WHAT THE TASK ASKS:
Pull every "silf" line out of the data below.

[Entries taken from a collection]
------------------------------
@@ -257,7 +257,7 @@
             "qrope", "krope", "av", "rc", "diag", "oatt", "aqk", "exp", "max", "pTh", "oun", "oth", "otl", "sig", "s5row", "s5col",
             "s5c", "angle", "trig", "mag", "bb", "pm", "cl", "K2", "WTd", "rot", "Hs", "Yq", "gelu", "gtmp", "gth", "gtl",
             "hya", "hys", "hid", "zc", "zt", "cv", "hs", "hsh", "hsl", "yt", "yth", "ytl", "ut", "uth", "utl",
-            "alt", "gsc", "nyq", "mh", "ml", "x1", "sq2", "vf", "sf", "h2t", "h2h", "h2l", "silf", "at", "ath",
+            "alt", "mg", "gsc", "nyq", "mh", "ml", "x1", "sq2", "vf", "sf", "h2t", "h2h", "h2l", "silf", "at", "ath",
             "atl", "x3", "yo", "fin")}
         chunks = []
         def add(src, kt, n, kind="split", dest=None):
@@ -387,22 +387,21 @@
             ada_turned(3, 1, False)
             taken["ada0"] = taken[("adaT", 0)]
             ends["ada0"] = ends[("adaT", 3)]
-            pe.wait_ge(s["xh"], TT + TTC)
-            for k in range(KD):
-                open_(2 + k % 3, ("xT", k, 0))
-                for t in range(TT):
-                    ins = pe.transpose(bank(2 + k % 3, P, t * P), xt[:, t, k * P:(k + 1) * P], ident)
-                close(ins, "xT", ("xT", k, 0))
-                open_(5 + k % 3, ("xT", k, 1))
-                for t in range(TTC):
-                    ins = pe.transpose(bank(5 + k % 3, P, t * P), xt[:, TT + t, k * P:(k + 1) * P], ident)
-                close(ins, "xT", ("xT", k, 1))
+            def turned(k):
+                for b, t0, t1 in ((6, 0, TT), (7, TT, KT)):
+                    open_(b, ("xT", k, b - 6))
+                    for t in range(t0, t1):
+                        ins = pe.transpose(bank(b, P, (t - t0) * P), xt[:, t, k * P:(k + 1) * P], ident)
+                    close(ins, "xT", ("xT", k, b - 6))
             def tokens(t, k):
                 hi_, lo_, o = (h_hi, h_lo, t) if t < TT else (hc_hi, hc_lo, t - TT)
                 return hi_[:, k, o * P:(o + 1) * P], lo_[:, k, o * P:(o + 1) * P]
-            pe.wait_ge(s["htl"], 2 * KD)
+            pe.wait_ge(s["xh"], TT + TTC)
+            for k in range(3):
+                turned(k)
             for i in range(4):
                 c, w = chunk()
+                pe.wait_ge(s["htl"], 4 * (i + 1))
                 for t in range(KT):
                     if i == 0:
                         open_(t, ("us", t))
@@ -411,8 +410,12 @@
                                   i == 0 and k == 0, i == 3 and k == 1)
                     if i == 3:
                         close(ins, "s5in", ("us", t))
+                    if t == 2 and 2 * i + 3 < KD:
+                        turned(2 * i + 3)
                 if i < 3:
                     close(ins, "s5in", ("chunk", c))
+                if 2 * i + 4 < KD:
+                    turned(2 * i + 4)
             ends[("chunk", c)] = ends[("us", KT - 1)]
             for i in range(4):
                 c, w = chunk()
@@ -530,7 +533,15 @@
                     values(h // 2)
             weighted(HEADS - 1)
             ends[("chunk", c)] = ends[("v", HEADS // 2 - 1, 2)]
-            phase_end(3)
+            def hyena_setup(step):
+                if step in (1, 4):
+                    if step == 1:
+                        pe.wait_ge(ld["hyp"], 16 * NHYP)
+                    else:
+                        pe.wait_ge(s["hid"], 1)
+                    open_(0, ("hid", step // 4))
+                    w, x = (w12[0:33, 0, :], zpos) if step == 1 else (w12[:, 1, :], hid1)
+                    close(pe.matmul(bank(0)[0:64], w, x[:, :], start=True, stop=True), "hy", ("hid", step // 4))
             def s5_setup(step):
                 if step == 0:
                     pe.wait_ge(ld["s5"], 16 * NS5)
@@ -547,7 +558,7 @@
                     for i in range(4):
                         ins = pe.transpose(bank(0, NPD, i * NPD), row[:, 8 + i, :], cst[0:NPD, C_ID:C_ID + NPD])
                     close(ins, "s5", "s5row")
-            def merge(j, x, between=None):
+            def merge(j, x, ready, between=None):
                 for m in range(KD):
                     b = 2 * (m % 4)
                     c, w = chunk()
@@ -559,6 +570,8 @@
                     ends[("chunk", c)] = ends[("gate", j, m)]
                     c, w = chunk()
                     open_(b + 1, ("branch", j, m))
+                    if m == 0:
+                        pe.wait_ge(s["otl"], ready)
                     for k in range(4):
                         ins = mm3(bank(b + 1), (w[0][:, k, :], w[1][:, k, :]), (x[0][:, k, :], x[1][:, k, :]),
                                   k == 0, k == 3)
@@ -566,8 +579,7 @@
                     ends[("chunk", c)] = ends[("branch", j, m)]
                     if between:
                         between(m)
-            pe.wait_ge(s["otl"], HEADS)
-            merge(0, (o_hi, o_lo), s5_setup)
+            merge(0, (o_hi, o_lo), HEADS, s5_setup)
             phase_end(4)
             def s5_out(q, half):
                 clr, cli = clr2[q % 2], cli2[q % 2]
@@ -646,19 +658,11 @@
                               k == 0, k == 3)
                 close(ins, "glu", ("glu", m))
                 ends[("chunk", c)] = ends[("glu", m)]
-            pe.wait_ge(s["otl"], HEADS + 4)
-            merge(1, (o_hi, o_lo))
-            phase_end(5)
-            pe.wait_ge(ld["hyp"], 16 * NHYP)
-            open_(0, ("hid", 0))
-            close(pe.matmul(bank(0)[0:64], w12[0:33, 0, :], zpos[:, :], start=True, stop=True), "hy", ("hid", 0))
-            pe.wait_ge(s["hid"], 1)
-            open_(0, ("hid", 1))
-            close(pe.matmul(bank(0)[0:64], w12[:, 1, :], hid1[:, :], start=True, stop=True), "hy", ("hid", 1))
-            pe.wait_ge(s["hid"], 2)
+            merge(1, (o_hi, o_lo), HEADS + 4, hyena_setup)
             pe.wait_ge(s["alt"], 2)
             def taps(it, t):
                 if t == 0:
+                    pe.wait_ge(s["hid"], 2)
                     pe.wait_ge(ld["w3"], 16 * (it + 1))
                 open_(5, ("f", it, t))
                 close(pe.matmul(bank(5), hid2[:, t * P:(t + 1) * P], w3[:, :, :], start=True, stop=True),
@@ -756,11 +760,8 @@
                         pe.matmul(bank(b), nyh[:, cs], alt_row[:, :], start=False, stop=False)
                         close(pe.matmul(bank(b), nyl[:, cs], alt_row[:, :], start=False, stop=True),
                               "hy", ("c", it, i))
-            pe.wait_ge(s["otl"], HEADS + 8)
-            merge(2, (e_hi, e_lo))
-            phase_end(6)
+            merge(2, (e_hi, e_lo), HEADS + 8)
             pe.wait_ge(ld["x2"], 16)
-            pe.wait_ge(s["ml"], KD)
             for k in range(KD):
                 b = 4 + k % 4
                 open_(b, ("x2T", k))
------------------------------
TASK RESULT:
-            "alt", "gsc", "nyq", "mh", "ml", "x1", "sq2", "vf", "sf", "h2t", "h2h", "h2l", "silf", "at", "ath",
+            "alt", "mg", "gsc", "nyq", "mh", "ml", "x1", "sq2", "vf", "sf", "h2t", "h2h", "h2l", "silf", "at", "ath",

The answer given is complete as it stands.